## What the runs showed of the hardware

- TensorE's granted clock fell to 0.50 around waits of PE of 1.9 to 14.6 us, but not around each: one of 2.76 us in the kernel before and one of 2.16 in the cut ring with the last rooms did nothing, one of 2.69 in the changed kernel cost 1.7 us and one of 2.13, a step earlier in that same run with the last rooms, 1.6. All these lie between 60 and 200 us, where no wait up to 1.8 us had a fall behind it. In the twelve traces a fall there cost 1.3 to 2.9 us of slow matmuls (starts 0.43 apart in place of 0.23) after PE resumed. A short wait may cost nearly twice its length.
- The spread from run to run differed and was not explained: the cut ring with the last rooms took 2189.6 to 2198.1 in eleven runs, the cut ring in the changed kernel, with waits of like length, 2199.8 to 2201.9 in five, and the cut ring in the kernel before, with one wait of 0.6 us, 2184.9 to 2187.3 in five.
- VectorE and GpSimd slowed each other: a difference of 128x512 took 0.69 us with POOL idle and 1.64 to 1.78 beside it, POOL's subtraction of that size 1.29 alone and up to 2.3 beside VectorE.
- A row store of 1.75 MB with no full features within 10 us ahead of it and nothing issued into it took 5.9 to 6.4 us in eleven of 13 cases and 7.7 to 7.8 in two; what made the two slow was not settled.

━━━━━━━━━━━━━━━━━━━━

Task to complete:
Start with the first line of the data and print every line exactly. The line containing "- TensorE's granted" is the last one to include.

Finished exercise:
## What the runs showed of the hardware

- TensorE's granted clock fell to 0.50 around waits of PE of 1.9 to 14.6 us, but not around each: one of 2.76 us in the kernel before and one of 2.16 in the cut ring with the last rooms did nothing, one of 2.69 in the changed kernel cost 1.7 us and one of 2.13, a step earlier in that same run with the last rooms, 1.6. All these lie between 60 and 200 us, where no wait up to 1.8 us had a fall behind it. In the twelve traces a fall there cost 1.3 to 2.9 us of slow matmuls (starts 0.43 apart in place of 0.23) after PE resumed. A short wait may cost nearly twice its length.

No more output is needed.